Requirement:
Would you output the entries below only from the line containing "counts once a" through the line containing "4. First entry, l=0.", exactly as they stand and with both ends included?

Collected data entries
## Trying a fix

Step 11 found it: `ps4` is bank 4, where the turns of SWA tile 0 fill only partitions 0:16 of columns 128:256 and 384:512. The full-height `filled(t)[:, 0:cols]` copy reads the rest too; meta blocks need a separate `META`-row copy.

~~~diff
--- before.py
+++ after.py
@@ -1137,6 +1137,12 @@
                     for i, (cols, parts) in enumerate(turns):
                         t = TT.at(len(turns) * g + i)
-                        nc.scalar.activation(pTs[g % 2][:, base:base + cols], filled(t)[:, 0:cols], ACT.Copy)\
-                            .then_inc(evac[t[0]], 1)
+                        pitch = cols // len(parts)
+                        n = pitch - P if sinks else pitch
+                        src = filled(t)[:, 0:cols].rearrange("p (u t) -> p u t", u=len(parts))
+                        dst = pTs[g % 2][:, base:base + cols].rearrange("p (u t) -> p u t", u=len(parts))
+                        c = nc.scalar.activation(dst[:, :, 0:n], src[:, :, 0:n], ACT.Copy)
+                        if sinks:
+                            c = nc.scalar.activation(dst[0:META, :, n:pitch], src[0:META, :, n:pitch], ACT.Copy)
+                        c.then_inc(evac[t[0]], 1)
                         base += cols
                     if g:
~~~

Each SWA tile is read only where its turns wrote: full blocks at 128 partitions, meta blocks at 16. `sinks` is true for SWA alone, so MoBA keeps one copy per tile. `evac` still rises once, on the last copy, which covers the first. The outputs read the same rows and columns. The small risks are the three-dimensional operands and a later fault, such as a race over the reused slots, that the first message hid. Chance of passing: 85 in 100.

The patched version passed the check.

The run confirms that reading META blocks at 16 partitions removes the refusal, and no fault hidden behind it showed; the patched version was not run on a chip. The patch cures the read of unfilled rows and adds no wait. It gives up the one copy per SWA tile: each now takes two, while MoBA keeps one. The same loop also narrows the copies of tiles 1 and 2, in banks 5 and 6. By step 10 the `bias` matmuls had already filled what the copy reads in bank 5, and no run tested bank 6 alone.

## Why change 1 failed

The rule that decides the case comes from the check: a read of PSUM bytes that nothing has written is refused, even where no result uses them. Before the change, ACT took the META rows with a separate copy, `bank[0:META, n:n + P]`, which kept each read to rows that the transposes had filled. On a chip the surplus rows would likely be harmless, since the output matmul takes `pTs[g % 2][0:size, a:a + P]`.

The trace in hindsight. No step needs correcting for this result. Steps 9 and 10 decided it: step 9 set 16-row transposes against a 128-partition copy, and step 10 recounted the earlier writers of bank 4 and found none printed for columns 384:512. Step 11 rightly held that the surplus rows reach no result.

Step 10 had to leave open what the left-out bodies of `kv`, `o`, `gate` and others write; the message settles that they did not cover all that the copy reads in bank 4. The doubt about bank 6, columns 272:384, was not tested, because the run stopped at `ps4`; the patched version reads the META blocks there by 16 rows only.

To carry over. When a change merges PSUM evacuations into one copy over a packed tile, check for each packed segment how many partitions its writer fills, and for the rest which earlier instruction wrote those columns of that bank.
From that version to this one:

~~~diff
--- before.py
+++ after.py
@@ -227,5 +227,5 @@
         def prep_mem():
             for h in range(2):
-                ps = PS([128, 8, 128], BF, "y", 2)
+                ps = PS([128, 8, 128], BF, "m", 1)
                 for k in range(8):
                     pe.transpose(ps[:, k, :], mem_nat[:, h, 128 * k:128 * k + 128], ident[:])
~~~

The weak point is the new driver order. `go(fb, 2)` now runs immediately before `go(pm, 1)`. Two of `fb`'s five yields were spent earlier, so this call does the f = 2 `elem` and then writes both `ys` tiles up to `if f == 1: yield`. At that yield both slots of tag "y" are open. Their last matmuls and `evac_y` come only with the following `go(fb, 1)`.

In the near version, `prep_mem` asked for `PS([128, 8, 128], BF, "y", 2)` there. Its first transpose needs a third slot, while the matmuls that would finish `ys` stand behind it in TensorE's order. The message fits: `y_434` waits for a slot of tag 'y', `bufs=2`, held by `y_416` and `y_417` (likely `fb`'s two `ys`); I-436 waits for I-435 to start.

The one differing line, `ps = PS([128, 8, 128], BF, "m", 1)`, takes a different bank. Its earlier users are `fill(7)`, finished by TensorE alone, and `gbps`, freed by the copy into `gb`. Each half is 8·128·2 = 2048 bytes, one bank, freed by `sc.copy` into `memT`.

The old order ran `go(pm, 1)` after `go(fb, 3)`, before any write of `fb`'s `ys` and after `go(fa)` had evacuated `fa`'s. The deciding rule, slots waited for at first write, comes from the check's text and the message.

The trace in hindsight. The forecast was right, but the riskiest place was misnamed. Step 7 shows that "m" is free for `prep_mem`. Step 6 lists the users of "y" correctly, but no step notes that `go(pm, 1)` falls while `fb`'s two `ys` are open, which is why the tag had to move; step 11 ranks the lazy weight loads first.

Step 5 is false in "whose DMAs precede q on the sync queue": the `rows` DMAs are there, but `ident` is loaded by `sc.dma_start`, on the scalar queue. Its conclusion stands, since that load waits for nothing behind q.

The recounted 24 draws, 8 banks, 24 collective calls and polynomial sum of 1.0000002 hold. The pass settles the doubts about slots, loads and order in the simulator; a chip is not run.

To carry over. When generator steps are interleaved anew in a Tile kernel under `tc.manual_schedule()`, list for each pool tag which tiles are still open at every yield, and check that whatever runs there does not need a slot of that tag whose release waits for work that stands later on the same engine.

--

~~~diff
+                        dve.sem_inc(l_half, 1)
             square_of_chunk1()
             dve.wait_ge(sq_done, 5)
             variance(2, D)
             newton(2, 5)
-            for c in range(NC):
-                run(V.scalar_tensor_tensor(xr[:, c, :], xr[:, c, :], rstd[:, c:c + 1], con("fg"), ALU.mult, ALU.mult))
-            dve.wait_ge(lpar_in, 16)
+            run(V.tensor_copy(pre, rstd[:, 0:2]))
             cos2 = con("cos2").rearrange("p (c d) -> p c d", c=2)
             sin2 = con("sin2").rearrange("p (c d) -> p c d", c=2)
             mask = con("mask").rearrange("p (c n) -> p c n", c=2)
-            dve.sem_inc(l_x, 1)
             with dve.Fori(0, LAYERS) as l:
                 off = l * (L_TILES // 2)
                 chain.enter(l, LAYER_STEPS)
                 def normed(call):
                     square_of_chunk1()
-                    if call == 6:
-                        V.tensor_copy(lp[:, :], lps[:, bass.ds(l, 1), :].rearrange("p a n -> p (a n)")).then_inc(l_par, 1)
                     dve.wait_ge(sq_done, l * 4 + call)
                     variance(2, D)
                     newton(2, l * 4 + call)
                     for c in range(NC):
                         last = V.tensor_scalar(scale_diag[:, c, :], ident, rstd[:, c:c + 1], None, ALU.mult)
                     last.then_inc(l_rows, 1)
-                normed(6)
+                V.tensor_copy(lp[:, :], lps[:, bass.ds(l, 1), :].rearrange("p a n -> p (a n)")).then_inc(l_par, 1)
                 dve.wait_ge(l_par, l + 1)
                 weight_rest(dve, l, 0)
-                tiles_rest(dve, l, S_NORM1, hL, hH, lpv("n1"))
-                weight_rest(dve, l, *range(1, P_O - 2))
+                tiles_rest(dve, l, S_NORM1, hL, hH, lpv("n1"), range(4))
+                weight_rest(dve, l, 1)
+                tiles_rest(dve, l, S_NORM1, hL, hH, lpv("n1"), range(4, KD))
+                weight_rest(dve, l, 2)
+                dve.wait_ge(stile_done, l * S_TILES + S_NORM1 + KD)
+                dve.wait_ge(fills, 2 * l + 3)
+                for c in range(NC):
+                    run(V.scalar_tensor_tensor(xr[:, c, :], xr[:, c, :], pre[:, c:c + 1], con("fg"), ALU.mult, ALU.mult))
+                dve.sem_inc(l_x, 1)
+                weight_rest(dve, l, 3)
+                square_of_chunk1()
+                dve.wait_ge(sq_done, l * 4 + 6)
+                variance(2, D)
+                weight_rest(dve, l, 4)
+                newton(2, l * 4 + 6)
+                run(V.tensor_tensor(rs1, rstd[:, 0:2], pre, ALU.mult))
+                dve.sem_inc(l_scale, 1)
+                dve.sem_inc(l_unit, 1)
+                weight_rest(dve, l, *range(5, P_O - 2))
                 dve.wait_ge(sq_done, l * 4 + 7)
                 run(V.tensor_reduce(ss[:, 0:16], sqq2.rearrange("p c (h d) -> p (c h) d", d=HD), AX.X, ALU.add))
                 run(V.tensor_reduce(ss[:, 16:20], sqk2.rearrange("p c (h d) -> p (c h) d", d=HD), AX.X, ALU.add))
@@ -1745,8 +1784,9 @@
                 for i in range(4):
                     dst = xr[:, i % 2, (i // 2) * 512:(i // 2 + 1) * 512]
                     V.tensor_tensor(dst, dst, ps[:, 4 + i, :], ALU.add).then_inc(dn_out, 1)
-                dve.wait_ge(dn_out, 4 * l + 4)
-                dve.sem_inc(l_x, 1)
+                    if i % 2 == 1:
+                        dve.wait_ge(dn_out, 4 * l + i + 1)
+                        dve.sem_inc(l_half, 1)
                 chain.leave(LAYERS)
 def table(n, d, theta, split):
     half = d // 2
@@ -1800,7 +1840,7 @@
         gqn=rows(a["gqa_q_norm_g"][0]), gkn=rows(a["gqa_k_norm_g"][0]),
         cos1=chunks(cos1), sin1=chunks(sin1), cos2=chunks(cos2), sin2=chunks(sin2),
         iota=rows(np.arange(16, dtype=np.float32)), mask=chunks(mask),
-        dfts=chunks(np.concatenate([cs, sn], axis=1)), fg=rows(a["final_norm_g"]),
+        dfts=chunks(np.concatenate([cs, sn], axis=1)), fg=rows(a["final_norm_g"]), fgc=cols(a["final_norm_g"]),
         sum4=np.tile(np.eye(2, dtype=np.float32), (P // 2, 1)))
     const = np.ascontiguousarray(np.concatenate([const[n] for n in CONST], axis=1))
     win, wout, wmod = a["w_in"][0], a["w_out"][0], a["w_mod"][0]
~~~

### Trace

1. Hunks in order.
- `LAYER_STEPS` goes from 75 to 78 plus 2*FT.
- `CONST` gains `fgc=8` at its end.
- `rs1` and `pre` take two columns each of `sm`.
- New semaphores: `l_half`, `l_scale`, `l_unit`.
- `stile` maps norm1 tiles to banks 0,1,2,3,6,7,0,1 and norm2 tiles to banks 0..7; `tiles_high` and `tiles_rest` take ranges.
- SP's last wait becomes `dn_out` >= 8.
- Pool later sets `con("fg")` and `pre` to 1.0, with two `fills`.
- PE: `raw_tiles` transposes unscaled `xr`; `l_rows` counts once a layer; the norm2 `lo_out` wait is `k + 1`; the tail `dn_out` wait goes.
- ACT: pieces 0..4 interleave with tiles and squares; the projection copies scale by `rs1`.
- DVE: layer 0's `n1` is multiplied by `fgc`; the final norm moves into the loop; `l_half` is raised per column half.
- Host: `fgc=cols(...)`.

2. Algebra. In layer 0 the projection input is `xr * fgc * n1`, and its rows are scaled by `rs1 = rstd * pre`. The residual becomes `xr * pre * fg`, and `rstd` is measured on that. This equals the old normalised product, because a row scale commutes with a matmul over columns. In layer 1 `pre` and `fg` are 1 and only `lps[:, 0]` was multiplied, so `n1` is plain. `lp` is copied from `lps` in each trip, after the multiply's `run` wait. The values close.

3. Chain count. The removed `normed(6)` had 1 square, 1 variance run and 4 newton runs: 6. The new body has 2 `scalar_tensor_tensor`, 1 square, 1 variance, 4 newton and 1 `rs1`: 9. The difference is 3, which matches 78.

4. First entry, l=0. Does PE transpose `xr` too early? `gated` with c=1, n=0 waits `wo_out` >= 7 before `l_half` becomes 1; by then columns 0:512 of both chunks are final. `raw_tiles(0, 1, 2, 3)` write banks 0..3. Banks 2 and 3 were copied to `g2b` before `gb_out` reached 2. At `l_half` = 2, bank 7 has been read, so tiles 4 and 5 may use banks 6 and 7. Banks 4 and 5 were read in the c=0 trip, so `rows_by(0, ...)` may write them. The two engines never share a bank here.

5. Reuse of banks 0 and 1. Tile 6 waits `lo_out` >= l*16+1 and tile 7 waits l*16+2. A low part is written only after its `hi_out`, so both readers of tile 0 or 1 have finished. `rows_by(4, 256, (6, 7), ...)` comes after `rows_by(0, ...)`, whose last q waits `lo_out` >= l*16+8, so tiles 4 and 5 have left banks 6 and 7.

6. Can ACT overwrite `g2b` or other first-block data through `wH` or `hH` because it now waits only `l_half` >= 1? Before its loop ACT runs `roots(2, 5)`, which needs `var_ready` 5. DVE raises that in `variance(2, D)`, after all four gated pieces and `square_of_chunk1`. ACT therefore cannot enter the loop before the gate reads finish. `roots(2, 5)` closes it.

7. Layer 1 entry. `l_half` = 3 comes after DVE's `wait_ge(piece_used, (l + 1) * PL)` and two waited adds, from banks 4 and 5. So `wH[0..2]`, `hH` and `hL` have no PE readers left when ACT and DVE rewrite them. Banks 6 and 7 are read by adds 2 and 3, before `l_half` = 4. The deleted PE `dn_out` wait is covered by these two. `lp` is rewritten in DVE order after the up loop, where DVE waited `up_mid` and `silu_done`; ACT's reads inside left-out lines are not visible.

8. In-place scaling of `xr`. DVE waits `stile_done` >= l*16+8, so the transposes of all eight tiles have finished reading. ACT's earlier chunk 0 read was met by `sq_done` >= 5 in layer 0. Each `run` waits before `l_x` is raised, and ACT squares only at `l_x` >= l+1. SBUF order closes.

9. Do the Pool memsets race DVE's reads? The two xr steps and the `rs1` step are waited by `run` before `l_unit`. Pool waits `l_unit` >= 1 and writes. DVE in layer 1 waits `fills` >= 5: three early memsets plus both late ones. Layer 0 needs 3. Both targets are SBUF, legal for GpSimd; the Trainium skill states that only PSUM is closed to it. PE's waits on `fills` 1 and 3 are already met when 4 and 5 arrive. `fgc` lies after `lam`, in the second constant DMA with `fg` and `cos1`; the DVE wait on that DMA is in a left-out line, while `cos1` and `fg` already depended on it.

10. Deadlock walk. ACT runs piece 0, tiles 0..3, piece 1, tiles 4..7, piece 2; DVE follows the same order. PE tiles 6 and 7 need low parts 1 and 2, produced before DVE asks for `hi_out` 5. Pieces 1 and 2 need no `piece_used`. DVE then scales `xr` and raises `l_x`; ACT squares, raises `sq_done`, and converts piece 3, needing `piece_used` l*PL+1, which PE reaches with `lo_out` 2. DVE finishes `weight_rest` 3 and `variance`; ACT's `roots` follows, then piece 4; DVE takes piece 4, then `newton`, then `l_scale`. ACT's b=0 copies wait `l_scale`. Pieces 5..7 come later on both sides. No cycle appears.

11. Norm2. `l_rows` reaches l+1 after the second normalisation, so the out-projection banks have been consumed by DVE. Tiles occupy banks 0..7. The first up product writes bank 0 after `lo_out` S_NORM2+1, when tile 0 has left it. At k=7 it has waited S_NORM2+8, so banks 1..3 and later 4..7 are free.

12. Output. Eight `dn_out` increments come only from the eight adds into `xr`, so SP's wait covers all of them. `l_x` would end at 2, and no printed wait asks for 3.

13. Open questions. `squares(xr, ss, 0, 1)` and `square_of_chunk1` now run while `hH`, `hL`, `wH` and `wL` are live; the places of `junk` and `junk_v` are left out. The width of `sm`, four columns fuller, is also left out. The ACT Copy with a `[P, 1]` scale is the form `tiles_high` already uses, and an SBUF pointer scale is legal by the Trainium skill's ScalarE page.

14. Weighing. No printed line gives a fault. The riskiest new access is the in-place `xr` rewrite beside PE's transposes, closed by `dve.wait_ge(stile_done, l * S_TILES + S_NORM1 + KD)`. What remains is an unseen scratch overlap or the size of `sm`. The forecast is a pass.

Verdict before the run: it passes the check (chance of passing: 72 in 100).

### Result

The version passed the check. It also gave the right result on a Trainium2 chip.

Output for this task:
- PE: `raw_tiles` transposes unscaled `xr`; `l_rows` counts once a layer; the norm2 `lo_out` wait is `k + 1`; the tail `dn_out` wait goes.
- ACT: pieces 0..4 interleave with tiles and squares; the projection copies scale by `rs1`.
- DVE: layer 0's `n1` is multiplied by `fgc`; the final norm moves into the loop; `l_half` is raised per column half.
- Host: `fgc=cols(...)`.

2. Algebra. In layer 0 the projection input is `xr * fgc * n1`, and its rows are scaled by `rs1 = rstd * pre`. The residual becomes `xr * pre * fg`, and `rstd` is measured on that. This equals the old normalised product, because a row scale commutes with a matmul over columns. In layer 1 `pre` and `fg` are 1 and only `lps[:, 0]` was multiplied, so `n1` is plain. `lp` is copied from `lps` in each trip, after the multiply's `run` wait. The values close.

3. Chain count. The removed `normed(6)` had 1 square, 1 variance run and 4 newton runs: 6. The new body has 2 `scalar_tensor_tensor`, 1 square, 1 variance, 4 newton and 1 `rs1`: 9. The difference is 3, which matches 78.

4. First entry, l=0. Does PE transpose `xr` too early? `gated` with c=1, n=0 waits `wo_out` >= 7 before `l_half` becomes 1; by then columns 0:512 of both chunks are final. `raw_tiles(0, 1, 2, 3)` write banks 0..3. Banks 2 and 3 were copied to `g2b` before `gb_out` reached 2. At `l_half` = 2, bank 7 has been read, so tiles 4 and 5 may use banks 6 and 7. Banks 4 and 5 were read in the c=0 trip, so `rows_by(0, ...)` may write them. The two engines never share a bank here.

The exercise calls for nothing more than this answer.